### WORK ITEM
Two lines in the data below mark the range: the one with "time, 0.35% less." and the one with "us | 711.7 us |". Return both, along with every line between them, exactly.
╭─ DATASET
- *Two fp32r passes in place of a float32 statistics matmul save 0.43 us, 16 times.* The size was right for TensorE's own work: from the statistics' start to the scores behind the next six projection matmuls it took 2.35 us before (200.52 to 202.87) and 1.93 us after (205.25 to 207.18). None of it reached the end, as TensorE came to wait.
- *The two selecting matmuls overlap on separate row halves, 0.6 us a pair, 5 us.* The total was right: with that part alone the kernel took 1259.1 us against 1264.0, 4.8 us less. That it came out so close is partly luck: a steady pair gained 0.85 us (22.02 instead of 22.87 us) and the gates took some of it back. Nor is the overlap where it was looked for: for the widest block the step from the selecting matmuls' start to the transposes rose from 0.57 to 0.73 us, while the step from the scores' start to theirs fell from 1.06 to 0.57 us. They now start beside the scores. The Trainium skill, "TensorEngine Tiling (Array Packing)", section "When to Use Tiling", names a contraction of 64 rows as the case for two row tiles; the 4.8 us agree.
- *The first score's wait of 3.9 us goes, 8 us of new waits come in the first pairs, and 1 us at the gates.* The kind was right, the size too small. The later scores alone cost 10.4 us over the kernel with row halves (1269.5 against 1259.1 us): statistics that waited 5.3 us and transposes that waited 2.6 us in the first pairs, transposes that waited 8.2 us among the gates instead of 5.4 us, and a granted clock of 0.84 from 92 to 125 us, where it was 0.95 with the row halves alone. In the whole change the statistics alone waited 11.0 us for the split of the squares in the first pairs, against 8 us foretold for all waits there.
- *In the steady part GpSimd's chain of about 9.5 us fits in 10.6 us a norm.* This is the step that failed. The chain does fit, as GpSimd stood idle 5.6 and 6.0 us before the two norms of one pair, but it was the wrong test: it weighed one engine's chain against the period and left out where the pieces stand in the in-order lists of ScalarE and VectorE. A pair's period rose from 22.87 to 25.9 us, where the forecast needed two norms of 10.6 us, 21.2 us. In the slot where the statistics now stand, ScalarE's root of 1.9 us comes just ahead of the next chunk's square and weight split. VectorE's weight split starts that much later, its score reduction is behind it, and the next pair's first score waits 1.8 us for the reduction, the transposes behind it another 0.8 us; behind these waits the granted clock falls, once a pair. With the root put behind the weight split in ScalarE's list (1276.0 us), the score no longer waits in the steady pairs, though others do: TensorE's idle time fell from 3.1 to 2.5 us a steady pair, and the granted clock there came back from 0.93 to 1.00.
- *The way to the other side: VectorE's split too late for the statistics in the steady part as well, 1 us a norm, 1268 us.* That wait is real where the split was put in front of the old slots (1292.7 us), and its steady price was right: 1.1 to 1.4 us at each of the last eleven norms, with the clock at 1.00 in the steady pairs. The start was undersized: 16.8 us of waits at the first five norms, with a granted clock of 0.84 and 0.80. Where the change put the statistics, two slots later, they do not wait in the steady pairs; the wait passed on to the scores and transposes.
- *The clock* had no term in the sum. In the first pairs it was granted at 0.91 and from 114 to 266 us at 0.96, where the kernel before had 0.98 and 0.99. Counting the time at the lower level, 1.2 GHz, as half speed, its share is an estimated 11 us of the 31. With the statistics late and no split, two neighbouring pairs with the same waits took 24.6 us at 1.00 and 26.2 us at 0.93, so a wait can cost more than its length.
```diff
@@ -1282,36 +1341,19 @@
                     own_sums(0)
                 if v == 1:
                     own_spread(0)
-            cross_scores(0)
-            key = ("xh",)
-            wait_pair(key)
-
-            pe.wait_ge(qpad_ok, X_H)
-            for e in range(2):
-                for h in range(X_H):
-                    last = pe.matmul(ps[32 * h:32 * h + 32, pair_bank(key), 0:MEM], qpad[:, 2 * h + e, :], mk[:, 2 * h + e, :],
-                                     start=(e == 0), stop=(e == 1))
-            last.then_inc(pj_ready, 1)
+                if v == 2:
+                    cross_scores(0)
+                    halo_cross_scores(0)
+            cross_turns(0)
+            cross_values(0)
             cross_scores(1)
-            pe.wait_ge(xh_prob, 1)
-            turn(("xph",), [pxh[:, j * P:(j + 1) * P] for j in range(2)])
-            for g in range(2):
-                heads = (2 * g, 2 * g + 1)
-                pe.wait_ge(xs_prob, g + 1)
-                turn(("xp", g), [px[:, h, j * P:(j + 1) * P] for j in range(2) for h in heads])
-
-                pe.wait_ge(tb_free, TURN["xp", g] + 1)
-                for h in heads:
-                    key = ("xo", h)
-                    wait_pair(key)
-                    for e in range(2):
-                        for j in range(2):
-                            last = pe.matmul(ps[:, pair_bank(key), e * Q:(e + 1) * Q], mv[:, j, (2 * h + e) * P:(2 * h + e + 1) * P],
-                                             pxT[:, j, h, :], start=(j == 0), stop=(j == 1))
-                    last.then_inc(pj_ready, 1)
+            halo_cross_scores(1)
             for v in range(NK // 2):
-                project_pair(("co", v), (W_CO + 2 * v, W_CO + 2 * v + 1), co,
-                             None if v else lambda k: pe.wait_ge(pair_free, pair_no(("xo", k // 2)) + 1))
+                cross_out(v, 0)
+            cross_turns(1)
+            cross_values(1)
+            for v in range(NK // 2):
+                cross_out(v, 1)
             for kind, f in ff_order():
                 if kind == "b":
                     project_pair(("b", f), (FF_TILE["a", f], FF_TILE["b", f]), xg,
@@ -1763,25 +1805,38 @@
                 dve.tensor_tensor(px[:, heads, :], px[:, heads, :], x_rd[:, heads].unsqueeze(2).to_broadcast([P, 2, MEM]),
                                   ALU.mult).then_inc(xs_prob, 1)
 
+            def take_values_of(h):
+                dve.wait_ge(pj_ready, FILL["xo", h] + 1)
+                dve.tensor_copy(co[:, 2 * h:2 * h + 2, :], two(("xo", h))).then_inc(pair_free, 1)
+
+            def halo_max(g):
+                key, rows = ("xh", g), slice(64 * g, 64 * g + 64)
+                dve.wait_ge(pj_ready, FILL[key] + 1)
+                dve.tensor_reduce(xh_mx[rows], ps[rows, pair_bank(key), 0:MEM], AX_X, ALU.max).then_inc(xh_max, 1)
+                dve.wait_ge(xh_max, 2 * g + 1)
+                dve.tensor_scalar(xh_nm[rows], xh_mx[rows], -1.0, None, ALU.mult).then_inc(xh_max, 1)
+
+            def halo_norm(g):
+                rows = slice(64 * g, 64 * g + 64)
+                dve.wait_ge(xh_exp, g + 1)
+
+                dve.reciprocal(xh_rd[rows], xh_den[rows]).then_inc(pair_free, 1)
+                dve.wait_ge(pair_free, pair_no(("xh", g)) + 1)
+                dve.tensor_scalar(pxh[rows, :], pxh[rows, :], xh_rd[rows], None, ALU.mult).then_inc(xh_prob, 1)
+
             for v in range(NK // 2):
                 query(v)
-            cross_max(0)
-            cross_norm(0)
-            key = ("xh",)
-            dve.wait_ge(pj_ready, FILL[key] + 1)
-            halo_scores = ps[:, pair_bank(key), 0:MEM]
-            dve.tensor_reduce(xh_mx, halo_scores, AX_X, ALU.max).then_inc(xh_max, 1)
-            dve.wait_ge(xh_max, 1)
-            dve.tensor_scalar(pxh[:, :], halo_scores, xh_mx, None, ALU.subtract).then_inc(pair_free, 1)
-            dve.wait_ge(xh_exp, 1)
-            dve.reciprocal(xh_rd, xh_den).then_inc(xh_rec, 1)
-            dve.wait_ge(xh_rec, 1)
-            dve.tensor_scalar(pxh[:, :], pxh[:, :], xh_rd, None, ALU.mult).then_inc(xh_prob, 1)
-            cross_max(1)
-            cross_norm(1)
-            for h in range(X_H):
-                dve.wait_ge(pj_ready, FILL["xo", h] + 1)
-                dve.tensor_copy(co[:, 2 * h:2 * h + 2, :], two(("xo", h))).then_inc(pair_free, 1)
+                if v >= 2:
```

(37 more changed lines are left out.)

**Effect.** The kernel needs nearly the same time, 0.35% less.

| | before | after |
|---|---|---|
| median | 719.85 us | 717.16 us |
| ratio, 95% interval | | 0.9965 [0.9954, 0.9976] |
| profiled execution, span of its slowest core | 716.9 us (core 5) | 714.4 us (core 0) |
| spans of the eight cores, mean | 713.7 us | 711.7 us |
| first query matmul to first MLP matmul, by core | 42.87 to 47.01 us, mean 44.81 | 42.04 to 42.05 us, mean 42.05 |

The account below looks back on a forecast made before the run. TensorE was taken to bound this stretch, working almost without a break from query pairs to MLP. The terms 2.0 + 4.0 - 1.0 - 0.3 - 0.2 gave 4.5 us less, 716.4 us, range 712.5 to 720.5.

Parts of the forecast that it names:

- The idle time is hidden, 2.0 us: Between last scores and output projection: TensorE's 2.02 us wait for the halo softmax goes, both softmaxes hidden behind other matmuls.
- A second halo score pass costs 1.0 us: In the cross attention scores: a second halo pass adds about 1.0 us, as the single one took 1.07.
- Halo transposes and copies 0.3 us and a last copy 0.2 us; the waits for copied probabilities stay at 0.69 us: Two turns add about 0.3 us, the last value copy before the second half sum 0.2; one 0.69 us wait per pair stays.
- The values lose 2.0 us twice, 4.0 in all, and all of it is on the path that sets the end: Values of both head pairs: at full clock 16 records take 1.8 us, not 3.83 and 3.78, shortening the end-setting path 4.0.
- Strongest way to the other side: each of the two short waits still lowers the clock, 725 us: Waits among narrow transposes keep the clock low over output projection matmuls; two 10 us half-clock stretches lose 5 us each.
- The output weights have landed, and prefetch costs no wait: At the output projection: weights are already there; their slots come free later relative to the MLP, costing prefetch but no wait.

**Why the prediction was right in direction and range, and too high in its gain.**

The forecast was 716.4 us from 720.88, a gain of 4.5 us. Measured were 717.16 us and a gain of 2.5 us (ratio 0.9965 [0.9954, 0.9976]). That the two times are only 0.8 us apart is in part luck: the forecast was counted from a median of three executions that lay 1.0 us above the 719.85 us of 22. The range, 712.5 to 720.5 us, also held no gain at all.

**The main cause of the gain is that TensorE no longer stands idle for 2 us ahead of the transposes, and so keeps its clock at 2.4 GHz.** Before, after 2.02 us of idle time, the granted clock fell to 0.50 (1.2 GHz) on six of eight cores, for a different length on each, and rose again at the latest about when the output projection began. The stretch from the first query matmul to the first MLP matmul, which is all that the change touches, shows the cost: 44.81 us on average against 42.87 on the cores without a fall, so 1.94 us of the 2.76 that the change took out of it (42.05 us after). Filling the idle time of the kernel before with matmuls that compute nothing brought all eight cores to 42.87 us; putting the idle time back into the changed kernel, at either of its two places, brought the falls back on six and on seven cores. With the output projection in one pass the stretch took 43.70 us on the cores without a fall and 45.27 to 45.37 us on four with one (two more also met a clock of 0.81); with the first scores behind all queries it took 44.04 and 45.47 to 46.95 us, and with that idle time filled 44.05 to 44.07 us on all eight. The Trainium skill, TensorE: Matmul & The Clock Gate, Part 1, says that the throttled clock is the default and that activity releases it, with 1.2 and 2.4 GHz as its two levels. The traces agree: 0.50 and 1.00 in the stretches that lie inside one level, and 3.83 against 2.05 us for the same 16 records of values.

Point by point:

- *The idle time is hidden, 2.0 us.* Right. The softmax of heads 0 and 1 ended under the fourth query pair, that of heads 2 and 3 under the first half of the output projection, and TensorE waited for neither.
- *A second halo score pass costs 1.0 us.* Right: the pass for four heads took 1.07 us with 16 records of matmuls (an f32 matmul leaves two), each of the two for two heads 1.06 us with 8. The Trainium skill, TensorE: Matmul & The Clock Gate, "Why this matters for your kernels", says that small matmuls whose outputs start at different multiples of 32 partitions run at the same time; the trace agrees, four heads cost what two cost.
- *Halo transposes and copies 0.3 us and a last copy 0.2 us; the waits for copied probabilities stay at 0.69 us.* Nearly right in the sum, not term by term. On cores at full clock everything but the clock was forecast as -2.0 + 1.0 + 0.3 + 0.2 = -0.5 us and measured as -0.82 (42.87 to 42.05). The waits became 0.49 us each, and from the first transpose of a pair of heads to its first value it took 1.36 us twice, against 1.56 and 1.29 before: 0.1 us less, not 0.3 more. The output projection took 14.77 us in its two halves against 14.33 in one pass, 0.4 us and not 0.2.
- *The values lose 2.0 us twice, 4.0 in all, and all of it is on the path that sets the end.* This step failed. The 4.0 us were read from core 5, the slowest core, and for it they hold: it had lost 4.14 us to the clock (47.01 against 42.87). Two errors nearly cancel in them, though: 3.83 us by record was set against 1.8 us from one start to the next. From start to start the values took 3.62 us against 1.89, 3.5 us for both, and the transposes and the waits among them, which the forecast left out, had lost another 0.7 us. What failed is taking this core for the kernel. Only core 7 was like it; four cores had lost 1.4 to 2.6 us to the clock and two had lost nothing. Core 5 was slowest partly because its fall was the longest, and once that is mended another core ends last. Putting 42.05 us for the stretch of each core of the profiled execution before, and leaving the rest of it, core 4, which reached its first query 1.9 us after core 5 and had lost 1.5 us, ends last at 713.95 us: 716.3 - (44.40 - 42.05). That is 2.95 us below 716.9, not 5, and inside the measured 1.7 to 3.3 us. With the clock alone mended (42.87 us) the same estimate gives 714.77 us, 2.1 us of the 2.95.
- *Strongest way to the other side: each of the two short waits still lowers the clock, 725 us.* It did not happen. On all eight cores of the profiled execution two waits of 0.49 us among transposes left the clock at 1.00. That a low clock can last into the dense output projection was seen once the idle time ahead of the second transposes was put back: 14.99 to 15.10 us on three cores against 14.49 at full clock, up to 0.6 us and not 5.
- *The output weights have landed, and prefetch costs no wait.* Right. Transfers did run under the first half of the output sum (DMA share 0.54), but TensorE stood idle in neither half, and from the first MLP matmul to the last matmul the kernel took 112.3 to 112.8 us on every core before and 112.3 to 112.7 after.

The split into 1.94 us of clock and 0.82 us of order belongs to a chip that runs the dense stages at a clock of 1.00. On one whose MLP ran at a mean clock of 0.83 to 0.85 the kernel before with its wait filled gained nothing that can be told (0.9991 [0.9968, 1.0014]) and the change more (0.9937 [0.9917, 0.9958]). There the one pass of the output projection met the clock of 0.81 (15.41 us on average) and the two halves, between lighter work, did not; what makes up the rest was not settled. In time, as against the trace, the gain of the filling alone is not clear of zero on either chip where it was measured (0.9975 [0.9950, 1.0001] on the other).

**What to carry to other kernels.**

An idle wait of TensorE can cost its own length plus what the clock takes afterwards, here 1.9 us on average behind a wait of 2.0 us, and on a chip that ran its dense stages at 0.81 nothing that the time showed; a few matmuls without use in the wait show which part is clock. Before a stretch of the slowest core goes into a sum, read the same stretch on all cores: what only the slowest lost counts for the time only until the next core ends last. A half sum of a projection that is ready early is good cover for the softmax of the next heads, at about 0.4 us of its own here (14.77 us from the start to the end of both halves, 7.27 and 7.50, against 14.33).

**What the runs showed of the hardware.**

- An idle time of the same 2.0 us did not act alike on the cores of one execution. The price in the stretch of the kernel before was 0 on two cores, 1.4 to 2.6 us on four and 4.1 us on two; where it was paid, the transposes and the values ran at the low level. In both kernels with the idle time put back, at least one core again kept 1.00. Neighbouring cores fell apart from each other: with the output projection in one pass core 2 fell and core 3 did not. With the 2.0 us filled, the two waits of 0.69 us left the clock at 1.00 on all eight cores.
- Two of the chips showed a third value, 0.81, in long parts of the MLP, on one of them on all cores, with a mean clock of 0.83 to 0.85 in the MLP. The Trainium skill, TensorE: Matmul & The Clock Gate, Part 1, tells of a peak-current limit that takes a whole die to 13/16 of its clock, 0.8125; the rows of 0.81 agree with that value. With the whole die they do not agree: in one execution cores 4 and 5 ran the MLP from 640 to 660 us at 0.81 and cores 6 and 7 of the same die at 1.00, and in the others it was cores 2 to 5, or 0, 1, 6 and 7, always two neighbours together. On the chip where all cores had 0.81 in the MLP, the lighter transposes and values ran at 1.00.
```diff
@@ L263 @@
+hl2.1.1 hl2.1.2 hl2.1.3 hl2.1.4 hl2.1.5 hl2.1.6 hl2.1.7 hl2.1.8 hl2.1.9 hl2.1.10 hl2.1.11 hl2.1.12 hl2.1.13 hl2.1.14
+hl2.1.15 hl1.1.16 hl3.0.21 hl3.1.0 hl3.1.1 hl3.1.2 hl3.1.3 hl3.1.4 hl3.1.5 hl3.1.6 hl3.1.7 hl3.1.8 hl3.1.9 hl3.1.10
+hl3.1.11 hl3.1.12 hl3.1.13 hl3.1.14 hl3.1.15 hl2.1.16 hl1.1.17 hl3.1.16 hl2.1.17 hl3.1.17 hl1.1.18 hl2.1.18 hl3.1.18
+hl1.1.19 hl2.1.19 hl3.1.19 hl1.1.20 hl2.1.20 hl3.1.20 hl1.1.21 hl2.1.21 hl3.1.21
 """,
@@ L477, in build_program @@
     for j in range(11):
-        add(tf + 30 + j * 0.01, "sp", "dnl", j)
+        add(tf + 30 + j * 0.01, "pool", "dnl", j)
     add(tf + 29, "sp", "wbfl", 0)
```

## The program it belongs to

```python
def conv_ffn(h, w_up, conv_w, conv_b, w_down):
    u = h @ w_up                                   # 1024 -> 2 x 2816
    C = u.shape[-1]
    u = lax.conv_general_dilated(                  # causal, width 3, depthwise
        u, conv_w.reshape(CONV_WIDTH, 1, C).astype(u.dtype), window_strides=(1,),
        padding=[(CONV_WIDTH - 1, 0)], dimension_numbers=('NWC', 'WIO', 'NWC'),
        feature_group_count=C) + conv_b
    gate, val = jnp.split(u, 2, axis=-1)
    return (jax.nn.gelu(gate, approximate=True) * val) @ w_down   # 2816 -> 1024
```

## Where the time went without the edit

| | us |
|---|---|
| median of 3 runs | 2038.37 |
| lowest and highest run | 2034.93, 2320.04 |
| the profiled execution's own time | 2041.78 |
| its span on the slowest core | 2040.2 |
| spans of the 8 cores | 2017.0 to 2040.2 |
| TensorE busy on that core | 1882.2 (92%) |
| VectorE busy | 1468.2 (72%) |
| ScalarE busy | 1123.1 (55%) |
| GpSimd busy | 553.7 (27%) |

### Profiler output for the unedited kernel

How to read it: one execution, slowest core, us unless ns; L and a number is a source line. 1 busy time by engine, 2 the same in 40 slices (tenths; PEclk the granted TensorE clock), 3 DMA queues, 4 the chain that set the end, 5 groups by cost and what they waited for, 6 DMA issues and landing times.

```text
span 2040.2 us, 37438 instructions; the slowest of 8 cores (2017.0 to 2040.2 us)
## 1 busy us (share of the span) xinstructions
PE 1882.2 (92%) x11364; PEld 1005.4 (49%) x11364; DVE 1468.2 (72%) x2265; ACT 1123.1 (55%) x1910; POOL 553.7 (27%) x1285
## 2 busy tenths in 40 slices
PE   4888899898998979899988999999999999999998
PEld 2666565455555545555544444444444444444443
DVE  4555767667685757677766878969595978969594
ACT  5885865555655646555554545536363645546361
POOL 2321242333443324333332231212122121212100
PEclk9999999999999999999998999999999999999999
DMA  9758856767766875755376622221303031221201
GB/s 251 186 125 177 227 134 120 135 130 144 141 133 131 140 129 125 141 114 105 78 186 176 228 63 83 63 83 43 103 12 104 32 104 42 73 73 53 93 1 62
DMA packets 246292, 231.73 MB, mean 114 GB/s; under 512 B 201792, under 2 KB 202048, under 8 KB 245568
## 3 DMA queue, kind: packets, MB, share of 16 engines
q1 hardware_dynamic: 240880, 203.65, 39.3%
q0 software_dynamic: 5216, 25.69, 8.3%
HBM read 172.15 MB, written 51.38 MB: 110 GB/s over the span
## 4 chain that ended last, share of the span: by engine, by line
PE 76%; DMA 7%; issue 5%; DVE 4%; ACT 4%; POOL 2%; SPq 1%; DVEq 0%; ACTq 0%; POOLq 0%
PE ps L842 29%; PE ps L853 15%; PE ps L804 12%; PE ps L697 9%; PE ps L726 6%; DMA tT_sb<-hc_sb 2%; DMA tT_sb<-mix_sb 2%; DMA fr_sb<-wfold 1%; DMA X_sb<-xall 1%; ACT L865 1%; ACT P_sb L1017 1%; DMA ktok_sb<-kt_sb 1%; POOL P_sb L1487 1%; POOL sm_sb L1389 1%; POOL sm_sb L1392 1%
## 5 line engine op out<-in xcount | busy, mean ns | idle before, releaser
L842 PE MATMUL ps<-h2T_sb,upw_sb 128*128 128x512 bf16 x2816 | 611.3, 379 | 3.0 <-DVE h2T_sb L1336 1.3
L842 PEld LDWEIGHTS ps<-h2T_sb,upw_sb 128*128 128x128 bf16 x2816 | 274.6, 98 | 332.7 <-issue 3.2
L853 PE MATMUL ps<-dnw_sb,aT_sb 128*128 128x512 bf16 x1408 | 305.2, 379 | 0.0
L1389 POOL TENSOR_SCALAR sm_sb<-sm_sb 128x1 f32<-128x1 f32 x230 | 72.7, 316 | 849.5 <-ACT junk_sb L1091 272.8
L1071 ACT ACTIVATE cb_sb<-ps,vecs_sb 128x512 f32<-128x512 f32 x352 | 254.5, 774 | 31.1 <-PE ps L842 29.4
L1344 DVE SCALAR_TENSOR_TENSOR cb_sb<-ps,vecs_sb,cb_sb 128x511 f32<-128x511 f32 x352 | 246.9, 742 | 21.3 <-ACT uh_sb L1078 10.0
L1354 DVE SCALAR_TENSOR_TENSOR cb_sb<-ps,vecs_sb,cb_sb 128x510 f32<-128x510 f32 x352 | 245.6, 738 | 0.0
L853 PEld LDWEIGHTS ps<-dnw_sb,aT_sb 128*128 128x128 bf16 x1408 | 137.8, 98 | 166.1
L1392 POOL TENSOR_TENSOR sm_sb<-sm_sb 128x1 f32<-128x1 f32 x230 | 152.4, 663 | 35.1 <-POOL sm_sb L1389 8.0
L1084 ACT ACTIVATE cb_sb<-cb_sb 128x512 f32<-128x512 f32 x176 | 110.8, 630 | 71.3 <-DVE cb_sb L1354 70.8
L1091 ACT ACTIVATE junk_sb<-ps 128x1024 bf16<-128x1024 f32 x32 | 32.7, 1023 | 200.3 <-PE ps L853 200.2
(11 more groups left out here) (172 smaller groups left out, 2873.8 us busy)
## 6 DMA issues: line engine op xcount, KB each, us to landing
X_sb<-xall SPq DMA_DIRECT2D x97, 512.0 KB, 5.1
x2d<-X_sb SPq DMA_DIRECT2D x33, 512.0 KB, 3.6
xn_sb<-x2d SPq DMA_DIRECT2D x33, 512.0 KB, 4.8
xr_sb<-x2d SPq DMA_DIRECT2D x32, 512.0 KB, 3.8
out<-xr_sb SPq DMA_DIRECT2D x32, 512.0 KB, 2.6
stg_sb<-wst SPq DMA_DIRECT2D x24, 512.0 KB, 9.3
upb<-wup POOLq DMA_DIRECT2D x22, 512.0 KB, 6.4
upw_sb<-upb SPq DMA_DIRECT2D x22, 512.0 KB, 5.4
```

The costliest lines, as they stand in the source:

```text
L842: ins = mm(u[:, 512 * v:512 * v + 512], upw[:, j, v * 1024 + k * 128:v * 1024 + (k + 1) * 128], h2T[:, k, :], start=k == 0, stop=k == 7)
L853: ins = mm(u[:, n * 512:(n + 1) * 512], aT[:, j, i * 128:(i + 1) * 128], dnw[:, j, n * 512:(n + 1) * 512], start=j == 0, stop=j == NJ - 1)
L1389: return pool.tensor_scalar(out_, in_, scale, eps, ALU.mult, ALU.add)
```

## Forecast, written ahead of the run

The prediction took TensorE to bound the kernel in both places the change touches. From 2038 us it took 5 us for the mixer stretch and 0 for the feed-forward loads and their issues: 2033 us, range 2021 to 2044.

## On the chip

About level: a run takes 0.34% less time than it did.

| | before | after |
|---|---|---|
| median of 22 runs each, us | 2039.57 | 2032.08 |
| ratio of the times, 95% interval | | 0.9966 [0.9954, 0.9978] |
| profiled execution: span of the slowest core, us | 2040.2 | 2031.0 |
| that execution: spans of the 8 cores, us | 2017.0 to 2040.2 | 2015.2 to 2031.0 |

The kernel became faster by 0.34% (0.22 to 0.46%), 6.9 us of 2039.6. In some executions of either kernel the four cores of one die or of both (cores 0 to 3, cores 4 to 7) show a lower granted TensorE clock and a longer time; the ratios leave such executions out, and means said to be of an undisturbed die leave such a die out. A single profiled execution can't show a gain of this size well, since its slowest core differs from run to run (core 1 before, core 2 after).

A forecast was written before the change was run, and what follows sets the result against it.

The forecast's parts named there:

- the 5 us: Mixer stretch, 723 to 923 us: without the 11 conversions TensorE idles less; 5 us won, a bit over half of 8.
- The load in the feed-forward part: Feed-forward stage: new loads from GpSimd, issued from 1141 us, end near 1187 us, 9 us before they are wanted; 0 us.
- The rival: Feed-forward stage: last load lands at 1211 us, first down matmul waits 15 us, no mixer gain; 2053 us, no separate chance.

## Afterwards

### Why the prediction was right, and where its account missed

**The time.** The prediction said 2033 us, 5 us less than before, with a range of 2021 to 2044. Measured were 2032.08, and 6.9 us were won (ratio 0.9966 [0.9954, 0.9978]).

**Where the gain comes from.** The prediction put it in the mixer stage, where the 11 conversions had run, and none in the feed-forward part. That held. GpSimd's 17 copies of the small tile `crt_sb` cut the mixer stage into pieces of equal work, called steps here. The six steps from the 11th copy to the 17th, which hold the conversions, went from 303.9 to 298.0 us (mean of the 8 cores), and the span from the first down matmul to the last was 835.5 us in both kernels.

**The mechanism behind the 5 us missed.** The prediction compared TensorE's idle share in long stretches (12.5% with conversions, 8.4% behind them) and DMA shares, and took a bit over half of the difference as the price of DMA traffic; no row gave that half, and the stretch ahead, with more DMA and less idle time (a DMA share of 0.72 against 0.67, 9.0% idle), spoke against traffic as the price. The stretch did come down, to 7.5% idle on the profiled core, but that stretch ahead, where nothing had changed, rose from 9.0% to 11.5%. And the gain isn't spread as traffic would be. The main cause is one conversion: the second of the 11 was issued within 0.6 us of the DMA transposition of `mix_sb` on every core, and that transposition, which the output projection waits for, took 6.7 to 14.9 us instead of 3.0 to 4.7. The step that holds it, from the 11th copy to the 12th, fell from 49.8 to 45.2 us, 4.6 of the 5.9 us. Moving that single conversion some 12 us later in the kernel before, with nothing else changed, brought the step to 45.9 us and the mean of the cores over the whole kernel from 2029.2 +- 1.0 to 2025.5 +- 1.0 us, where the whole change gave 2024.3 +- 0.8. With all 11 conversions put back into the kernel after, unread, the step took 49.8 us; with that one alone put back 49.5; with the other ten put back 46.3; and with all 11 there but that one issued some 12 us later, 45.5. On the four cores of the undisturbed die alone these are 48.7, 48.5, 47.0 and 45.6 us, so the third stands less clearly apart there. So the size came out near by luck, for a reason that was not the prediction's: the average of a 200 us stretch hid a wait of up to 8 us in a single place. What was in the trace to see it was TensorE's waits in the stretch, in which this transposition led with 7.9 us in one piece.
╰─
### RESPONSE BOX
**Effect.** The kernel needs nearly the same time, 0.35% less.

| | before | after |
|---|---|---|
| median | 719.85 us | 717.16 us |
| ratio, 95% interval | | 0.9965 [0.9954, 0.9976] |
| profiled execution, span of its slowest core | 716.9 us (core 5) | 714.4 us (core 0) |
| spans of the eight cores, mean | 713.7 us | 711.7 us |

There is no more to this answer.